> What you will do
Find and copy each line of the listing below that has the word "lost" in it.

> Exercise input
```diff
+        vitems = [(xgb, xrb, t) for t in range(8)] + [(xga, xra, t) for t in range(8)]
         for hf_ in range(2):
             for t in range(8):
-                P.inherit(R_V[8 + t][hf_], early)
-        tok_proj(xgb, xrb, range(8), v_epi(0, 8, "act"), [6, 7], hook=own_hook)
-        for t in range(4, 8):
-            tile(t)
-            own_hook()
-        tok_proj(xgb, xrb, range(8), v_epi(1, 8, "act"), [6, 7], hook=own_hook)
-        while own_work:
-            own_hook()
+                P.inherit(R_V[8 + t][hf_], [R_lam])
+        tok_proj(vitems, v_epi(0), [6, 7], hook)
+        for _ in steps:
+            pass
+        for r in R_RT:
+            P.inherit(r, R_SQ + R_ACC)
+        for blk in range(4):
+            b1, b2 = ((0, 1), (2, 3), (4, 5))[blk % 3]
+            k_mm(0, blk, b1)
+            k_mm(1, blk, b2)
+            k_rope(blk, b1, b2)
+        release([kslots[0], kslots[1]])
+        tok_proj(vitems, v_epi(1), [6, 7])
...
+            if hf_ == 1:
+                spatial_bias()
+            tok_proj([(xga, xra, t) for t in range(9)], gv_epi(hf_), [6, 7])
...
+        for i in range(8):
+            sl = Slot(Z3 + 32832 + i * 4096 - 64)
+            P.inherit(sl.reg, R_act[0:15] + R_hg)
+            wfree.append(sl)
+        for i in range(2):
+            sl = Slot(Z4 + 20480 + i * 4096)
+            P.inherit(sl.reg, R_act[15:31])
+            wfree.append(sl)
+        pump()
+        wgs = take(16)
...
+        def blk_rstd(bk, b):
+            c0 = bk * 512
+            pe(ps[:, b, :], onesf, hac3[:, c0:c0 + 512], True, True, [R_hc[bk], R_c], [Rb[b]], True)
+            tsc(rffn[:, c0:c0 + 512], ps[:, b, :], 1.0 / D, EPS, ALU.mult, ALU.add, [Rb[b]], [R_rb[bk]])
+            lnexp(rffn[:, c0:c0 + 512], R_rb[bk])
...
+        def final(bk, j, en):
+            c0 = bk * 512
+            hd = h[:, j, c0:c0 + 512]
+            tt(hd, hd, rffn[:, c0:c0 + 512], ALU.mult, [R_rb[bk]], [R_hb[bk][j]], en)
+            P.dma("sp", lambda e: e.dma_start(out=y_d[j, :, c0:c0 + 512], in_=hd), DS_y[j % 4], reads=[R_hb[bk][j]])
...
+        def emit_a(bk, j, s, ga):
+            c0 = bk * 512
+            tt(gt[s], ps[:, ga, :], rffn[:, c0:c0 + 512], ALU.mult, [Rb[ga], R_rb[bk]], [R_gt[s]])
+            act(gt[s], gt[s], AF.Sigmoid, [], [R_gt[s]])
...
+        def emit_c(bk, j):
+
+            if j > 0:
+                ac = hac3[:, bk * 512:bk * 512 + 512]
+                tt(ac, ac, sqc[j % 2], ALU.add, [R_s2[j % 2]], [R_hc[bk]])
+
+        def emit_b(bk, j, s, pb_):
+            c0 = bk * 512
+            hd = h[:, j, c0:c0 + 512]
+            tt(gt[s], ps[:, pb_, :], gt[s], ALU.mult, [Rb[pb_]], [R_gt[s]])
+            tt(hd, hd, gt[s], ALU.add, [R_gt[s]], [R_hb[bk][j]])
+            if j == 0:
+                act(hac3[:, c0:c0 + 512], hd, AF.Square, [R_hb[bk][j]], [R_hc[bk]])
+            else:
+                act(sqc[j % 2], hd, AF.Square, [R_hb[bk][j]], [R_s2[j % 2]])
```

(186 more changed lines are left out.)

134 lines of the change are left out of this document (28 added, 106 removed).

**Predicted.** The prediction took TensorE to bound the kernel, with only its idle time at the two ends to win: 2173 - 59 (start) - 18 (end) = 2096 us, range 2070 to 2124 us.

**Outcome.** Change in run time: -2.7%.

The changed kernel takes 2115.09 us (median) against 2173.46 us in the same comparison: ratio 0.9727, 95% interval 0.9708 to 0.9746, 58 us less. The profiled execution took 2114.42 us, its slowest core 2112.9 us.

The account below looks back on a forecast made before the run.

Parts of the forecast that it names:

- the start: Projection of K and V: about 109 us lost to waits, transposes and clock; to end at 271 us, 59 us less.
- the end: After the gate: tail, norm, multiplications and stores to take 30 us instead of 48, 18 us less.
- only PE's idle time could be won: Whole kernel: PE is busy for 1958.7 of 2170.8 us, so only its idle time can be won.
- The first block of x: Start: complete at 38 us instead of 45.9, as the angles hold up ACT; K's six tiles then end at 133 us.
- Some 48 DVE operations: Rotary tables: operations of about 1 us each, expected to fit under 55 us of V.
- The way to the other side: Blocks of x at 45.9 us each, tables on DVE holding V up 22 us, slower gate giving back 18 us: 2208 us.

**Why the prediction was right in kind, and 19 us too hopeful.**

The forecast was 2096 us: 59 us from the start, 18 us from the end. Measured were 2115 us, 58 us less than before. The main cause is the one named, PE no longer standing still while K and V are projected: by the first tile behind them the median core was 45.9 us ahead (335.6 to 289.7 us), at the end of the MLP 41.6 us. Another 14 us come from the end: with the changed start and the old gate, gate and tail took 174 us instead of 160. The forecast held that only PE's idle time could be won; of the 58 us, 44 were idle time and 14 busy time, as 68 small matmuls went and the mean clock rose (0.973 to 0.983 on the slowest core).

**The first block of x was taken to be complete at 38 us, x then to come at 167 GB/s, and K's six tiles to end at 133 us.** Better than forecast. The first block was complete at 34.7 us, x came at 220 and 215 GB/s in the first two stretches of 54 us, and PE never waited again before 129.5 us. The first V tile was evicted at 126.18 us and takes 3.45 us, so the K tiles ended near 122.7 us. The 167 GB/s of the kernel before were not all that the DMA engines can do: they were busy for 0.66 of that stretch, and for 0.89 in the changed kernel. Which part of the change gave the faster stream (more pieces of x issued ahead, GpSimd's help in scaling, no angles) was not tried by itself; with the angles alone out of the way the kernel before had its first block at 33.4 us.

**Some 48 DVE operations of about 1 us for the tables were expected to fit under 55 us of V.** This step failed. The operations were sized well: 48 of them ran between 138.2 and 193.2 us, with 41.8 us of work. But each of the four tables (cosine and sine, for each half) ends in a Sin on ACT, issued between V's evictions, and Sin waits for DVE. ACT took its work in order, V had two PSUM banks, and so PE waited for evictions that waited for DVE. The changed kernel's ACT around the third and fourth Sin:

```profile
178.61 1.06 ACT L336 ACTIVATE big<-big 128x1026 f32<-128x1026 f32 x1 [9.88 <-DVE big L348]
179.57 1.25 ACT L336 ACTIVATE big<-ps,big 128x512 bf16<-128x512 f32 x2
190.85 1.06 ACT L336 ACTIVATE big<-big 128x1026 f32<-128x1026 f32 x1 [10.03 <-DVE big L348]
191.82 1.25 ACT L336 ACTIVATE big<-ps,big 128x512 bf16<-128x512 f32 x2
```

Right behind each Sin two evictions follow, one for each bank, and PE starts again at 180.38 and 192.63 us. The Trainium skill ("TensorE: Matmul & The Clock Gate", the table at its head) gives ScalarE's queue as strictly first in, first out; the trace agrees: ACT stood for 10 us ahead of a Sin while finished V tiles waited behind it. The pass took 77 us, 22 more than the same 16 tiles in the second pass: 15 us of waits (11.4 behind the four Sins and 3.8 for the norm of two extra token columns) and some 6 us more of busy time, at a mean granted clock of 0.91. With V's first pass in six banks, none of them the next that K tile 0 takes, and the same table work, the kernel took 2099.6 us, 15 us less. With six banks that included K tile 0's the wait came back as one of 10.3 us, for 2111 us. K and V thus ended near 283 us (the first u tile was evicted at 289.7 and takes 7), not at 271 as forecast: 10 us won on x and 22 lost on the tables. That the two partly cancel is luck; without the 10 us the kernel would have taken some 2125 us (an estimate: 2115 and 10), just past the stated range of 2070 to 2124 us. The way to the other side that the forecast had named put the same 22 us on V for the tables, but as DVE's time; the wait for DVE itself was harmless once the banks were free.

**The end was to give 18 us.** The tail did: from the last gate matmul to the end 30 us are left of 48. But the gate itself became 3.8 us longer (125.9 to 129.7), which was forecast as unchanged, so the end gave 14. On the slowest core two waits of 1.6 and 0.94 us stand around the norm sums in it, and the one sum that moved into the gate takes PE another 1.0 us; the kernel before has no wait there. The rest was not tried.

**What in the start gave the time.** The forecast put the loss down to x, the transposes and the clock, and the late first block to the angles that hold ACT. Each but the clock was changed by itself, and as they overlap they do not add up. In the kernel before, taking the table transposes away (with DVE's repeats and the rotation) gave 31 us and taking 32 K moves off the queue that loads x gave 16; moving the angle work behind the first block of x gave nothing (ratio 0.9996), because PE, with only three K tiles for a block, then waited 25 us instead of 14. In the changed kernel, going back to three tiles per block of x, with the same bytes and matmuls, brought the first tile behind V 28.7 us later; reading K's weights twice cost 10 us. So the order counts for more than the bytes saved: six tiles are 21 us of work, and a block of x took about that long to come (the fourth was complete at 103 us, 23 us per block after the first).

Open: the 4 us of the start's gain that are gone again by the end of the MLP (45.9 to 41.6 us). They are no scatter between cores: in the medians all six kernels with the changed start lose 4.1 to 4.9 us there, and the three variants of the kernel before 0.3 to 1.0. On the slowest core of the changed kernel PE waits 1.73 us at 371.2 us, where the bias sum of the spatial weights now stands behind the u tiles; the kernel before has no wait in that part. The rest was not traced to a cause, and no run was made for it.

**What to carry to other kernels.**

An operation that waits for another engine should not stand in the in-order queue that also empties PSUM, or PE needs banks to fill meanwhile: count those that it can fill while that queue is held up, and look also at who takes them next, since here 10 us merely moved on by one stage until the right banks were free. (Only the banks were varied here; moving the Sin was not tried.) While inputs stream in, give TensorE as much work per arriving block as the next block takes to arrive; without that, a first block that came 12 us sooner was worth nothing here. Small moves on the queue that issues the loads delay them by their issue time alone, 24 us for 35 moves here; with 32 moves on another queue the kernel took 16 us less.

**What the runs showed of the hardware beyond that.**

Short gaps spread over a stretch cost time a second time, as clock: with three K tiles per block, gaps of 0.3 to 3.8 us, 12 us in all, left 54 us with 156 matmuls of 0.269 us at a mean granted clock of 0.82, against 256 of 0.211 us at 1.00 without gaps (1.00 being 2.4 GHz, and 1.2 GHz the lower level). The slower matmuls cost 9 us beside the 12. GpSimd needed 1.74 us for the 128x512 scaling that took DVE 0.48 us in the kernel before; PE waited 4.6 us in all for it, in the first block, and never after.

> Answer to the exercise
- the start: Projection of K and V: about 109 us lost to waits, transposes and clock; to end at 271 us, 59 us less.
Right behind each Sin two evictions follow, one for each bank, and PE starts again at 180.38 and 192.63 us. The Trainium skill ("TensorE: Matmul & The Clock Gate", the table at its head) gives ScalarE's queue as strictly first in, first out; the trace agrees: ACT stood for 10 us ahead of a Sin while finished V tiles waited behind it. The pass took 77 us, 22 more than the same 16 tiles in the second pass: 15 us of waits (11.4 behind the four Sins and 3.8 for the norm of two extra token columns) and some 6 us more of busy time, at a mean granted clock of 0.91. With V's first pass in six banks, none of them the next that K tile 0 takes, and the same table work, the kernel took 2099.6 us, 15 us less. With six banks that included K tile 0's the wait came back as one of 10.3 us, for 2111 us. K and V thus ended near 283 us (the first u tile was evicted at 289.7 and takes 7), not at 271 as forecast: 10 us won on x and 22 lost on the tables. That the two partly cancel is luck; without the 10 us the kernel would have taken some 2125 us (an estimate: 2115 and 10), just past the stated range of 2070 to 2124 us. The way to the other side that the forecast had named put the same 22 us on V for the tables, but as DVE's time; the wait for DVE itself was harmless once the banks were free.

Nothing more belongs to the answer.